* Exercise instructions *
Look through the entries below. Say how many lines include "check", with nothing added.

* Data to examine *
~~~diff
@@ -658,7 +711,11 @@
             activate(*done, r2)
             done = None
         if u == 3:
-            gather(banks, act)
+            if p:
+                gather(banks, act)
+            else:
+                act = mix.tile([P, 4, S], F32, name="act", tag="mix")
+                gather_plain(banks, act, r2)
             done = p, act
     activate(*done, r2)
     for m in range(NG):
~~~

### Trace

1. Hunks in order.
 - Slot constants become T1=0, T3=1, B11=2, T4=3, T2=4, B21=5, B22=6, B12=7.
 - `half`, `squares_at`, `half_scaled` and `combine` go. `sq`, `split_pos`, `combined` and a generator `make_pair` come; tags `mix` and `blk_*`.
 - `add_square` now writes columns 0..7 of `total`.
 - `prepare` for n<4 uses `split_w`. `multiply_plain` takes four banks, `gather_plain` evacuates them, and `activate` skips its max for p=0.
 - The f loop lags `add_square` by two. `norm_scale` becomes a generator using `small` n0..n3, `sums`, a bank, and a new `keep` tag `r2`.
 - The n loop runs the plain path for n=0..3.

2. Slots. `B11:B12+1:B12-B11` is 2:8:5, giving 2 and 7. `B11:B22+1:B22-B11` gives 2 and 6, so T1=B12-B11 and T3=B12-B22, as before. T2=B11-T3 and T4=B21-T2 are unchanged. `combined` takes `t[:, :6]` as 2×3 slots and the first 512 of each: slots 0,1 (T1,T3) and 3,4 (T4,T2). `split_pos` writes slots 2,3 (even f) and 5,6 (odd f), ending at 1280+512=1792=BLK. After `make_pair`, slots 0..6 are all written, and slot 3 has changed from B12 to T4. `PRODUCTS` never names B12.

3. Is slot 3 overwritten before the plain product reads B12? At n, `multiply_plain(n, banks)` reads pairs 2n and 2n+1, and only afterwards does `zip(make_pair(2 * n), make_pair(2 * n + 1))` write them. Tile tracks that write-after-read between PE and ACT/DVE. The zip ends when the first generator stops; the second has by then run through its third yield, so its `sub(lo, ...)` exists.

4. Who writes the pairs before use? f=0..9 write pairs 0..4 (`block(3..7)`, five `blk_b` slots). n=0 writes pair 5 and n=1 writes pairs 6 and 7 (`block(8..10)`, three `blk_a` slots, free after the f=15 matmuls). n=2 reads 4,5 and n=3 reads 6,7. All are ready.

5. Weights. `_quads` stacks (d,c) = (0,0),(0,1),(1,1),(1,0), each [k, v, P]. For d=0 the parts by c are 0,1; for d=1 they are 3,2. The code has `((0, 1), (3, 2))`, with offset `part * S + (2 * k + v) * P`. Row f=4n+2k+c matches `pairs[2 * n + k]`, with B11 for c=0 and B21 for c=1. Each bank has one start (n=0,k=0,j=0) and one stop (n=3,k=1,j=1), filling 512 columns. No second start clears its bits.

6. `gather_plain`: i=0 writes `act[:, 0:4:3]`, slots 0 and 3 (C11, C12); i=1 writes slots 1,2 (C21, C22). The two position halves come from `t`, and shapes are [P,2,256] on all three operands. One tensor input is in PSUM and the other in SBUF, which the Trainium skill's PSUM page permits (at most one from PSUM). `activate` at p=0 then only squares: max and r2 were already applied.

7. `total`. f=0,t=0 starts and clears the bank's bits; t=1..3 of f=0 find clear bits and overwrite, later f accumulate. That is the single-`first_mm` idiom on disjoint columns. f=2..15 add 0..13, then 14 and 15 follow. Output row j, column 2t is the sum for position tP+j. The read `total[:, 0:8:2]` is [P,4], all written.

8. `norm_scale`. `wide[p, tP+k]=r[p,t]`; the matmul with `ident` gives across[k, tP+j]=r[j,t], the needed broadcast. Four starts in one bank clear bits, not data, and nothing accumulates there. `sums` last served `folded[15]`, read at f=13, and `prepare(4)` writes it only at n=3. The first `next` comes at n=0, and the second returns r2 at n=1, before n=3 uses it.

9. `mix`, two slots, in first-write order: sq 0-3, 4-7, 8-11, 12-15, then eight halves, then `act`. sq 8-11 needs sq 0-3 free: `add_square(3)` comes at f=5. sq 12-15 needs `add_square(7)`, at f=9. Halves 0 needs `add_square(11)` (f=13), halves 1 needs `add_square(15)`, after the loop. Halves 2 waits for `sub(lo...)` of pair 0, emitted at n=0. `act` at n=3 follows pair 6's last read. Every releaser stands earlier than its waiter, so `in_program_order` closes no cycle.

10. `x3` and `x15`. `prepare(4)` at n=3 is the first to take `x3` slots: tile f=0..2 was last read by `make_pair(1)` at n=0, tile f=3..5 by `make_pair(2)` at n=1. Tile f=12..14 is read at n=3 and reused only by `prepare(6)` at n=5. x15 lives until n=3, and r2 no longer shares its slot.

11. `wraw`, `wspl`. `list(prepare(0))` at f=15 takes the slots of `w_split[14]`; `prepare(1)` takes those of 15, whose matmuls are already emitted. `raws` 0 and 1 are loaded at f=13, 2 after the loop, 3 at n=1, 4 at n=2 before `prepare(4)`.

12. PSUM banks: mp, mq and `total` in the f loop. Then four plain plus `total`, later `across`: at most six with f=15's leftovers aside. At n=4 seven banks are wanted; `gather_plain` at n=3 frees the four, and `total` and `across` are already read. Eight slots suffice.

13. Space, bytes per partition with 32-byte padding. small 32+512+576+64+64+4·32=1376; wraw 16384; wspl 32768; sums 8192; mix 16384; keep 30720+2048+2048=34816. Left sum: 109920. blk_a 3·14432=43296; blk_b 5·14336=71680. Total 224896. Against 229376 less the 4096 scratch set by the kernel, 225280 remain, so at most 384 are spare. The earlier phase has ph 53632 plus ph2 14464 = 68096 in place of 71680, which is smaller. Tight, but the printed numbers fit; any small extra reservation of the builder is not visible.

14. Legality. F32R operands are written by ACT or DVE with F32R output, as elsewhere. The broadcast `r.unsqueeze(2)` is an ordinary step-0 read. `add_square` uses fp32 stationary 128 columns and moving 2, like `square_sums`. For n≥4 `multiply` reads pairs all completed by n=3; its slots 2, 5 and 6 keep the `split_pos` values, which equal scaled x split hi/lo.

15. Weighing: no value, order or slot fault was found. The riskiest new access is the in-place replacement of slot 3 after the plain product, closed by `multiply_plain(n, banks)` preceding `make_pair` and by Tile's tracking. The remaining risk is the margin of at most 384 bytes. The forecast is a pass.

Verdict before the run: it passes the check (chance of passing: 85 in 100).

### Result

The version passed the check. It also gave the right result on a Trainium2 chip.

* Solution to this exercise *
2